• **What needs to be done**: Every line of the data below that holds the string "first" needs to be reported.

• **The data**:
--------

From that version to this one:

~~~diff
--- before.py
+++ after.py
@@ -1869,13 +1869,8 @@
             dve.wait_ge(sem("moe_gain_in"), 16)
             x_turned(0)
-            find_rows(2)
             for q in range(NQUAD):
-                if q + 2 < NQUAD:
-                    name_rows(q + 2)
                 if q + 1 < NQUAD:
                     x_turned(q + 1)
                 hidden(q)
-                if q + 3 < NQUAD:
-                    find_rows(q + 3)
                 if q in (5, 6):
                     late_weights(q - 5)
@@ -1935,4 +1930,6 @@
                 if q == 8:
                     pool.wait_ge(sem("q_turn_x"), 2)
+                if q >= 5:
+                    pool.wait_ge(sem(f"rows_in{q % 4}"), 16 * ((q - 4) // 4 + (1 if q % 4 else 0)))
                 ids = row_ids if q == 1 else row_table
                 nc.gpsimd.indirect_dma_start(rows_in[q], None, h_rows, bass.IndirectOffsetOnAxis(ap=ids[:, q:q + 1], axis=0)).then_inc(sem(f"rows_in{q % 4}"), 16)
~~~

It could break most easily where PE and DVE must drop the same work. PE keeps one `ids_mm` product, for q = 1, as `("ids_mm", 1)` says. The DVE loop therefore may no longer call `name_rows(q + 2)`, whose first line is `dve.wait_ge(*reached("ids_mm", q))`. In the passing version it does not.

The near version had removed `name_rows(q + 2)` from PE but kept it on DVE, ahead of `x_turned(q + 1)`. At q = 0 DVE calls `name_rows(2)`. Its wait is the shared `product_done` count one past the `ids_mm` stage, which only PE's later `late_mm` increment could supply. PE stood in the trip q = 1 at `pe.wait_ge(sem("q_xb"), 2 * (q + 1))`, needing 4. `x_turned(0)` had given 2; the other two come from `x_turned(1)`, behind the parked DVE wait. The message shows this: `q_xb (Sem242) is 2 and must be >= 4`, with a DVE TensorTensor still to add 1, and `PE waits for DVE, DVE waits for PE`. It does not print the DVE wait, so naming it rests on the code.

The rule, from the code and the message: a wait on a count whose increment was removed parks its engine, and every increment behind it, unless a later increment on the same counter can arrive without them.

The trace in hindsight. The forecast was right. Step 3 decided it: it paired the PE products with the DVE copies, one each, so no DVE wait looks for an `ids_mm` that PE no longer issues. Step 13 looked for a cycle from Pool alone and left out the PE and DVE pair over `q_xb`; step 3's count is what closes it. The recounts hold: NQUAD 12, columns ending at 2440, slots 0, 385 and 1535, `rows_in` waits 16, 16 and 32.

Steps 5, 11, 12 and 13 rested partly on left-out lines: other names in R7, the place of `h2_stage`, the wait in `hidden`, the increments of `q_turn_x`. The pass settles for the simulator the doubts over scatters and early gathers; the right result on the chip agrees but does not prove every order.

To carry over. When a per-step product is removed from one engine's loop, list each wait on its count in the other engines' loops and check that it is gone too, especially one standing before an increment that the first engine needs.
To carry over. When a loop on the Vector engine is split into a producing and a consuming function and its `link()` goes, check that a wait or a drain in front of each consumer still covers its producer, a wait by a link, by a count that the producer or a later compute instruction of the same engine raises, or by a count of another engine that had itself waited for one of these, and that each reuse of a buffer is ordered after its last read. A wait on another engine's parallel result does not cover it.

--------

• **Result below**:
It could break most easily where PE and DVE must drop the same work. PE keeps one `ids_mm` product, for q = 1, as `("ids_mm", 1)` says. The DVE loop therefore may no longer call `name_rows(q + 2)`, whose first line is `dve.wait_ge(*reached("ids_mm", q))`. In the passing version it does not.
To carry over. When a per-step product is removed from one engine's loop, list each wait on its count in the other engines' loops and check that it is gone too, especially one standing before an increment that the first engine needs.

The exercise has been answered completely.